## Work order:
Only the number is wanted: how many lines below contain "vector"?

--- Data records Enclosed Below ---

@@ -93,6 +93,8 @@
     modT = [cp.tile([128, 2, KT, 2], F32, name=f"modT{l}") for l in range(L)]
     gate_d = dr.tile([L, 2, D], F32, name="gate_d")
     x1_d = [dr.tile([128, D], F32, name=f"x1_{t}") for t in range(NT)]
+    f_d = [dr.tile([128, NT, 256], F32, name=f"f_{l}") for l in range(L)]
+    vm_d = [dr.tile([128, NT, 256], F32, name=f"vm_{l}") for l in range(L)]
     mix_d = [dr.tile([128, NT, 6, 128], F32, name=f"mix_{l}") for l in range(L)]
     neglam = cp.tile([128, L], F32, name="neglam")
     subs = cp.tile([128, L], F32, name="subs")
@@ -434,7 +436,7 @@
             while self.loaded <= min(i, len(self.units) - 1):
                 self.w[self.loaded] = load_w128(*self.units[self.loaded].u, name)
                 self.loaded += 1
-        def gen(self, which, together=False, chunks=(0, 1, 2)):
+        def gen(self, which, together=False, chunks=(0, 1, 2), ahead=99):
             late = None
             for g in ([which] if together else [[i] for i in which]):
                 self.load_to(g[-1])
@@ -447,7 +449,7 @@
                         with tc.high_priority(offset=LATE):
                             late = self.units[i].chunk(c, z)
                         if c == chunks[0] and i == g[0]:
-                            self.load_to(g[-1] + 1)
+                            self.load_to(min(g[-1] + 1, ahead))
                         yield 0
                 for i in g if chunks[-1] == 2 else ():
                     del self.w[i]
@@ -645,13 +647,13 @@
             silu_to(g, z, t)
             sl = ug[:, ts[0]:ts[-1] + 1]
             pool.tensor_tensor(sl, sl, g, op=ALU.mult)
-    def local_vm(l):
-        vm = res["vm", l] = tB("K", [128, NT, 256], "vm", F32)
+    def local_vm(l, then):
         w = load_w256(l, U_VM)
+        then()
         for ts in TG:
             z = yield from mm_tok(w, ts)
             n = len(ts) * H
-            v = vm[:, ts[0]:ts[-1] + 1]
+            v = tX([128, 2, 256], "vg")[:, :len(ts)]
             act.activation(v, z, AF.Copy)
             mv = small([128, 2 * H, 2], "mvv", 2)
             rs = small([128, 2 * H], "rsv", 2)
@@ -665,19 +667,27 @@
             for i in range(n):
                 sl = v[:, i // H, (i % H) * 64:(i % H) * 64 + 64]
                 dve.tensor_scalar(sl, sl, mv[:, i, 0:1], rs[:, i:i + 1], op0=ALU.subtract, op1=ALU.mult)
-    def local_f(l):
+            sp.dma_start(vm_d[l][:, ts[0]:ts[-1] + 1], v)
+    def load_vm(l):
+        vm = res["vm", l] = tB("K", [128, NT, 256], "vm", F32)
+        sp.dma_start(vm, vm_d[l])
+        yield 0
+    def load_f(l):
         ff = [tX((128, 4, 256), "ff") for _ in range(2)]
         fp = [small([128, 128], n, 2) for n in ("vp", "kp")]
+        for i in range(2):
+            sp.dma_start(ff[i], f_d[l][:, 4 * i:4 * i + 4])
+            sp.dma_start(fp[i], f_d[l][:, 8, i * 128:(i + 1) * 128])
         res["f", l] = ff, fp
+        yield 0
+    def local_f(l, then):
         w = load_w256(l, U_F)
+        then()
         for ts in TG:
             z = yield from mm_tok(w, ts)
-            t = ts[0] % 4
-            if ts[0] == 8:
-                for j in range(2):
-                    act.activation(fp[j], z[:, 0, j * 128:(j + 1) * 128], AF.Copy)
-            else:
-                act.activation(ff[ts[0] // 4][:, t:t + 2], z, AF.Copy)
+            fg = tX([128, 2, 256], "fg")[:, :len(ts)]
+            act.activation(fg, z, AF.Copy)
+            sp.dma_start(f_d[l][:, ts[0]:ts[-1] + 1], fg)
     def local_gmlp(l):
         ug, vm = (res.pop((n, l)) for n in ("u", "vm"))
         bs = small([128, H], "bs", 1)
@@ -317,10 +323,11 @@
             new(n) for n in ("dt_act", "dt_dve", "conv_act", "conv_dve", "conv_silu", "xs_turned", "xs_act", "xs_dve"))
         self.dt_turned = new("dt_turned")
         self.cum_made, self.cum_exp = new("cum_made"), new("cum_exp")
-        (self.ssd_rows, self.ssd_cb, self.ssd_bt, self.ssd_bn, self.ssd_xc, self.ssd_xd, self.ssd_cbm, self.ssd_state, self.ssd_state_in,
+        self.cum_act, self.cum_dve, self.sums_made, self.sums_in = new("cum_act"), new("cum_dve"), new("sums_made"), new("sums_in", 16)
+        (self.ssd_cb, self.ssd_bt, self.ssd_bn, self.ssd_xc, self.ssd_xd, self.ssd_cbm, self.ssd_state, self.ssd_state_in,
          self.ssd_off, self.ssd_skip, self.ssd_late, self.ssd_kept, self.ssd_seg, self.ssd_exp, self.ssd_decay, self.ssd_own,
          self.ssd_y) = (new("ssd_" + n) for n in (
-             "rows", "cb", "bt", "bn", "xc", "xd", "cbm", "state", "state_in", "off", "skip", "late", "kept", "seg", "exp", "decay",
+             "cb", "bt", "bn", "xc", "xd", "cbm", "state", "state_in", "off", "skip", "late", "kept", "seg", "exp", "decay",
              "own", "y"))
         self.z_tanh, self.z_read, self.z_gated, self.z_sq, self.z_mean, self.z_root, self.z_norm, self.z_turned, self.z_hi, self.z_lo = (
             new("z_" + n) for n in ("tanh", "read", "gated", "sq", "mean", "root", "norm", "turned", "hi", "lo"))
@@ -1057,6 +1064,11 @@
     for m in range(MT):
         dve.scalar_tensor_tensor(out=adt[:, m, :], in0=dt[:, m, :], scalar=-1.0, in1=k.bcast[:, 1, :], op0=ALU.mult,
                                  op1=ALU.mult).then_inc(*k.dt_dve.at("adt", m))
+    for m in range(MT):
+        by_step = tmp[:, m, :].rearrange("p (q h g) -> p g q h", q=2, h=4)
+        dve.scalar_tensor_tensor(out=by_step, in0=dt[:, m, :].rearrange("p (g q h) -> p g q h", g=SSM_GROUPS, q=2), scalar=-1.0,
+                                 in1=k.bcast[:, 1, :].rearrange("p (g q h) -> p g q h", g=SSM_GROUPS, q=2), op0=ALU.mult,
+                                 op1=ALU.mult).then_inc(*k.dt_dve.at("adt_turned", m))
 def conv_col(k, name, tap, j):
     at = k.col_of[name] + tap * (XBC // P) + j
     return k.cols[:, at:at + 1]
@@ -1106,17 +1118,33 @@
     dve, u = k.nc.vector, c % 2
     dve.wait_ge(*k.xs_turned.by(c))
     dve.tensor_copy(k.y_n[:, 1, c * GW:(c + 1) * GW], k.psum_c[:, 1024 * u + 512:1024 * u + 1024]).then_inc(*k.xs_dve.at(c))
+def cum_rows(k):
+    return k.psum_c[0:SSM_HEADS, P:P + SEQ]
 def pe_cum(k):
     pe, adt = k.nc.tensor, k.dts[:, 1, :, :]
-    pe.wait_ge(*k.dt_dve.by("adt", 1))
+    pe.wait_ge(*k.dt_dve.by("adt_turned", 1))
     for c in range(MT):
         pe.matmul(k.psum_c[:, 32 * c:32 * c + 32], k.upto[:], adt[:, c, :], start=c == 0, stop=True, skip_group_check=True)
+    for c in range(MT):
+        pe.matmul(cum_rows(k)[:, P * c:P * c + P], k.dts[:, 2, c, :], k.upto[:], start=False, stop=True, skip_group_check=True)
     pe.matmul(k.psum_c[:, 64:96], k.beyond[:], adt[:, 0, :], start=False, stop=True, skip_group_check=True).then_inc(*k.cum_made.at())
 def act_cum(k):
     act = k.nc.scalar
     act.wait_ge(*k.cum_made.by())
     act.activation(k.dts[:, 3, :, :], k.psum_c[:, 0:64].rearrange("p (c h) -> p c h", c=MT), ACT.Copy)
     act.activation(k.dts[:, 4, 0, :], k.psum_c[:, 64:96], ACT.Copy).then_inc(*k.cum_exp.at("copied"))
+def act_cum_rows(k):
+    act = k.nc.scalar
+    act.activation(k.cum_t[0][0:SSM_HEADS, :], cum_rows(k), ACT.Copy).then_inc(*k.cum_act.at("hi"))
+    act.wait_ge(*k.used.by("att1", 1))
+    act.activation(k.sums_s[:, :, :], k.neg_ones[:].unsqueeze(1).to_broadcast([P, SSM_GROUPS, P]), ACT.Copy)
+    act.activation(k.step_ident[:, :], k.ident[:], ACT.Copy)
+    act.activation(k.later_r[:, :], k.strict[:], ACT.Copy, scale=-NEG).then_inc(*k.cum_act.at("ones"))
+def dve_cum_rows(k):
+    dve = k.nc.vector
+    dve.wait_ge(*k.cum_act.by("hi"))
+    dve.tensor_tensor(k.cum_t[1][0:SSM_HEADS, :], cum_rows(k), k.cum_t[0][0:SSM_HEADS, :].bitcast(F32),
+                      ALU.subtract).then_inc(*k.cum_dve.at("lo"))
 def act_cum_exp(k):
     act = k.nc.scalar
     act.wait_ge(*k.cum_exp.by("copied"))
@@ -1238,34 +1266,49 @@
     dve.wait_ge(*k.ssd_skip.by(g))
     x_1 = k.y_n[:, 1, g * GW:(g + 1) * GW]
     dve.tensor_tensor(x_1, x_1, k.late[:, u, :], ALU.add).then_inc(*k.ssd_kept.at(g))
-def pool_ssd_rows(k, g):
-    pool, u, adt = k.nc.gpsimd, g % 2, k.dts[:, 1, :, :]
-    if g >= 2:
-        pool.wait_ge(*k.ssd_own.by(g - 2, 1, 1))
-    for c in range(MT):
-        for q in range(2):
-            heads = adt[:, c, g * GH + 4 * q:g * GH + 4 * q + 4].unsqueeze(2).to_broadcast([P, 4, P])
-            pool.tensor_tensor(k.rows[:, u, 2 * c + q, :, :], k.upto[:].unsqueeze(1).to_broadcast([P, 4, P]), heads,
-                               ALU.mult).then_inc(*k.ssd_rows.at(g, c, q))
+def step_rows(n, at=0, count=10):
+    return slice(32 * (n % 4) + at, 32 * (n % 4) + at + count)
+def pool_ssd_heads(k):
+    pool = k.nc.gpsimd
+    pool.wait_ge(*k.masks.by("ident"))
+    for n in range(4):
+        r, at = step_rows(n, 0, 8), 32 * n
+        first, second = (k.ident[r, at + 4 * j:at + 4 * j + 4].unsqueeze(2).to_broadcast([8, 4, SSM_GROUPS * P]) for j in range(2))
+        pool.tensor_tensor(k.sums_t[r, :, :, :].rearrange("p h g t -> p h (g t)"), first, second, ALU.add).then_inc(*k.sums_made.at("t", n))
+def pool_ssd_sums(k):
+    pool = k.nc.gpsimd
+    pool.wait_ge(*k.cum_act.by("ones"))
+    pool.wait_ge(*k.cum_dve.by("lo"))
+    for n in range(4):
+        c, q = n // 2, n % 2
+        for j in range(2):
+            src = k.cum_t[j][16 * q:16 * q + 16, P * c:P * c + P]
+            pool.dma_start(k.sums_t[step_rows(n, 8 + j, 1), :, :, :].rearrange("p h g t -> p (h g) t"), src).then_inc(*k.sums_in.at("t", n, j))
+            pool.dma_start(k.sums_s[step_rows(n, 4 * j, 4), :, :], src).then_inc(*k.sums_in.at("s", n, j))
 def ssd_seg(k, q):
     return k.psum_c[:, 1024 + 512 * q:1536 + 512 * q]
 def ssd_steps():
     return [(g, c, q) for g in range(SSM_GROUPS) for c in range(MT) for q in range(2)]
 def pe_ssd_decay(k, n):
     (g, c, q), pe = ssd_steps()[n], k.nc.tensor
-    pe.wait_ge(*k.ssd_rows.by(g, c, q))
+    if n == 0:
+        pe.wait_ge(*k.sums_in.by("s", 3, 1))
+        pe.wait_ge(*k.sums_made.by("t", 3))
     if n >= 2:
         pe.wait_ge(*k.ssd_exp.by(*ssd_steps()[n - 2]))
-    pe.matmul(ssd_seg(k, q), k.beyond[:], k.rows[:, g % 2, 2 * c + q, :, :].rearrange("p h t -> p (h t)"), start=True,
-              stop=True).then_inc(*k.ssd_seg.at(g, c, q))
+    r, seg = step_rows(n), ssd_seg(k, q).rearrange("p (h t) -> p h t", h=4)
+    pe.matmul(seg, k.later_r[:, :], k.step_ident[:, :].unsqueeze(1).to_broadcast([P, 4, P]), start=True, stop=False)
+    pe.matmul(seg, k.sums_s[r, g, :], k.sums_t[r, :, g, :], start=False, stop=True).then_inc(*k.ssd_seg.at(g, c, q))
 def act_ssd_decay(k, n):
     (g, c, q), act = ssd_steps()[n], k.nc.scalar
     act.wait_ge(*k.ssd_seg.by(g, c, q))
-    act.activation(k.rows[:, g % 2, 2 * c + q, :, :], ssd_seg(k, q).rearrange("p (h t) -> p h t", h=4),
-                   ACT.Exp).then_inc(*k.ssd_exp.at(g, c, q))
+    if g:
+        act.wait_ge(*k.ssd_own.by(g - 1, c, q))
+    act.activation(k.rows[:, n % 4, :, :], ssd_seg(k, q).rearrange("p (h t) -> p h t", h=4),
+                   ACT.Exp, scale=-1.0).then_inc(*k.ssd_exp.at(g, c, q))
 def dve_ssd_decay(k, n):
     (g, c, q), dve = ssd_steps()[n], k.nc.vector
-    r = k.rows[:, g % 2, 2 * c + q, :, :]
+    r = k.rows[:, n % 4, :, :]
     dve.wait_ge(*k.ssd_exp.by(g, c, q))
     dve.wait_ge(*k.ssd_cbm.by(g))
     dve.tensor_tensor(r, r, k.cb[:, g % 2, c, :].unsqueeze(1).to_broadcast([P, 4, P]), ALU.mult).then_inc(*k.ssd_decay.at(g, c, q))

--- End of Enclosed Data records ---

## Response to the task:
3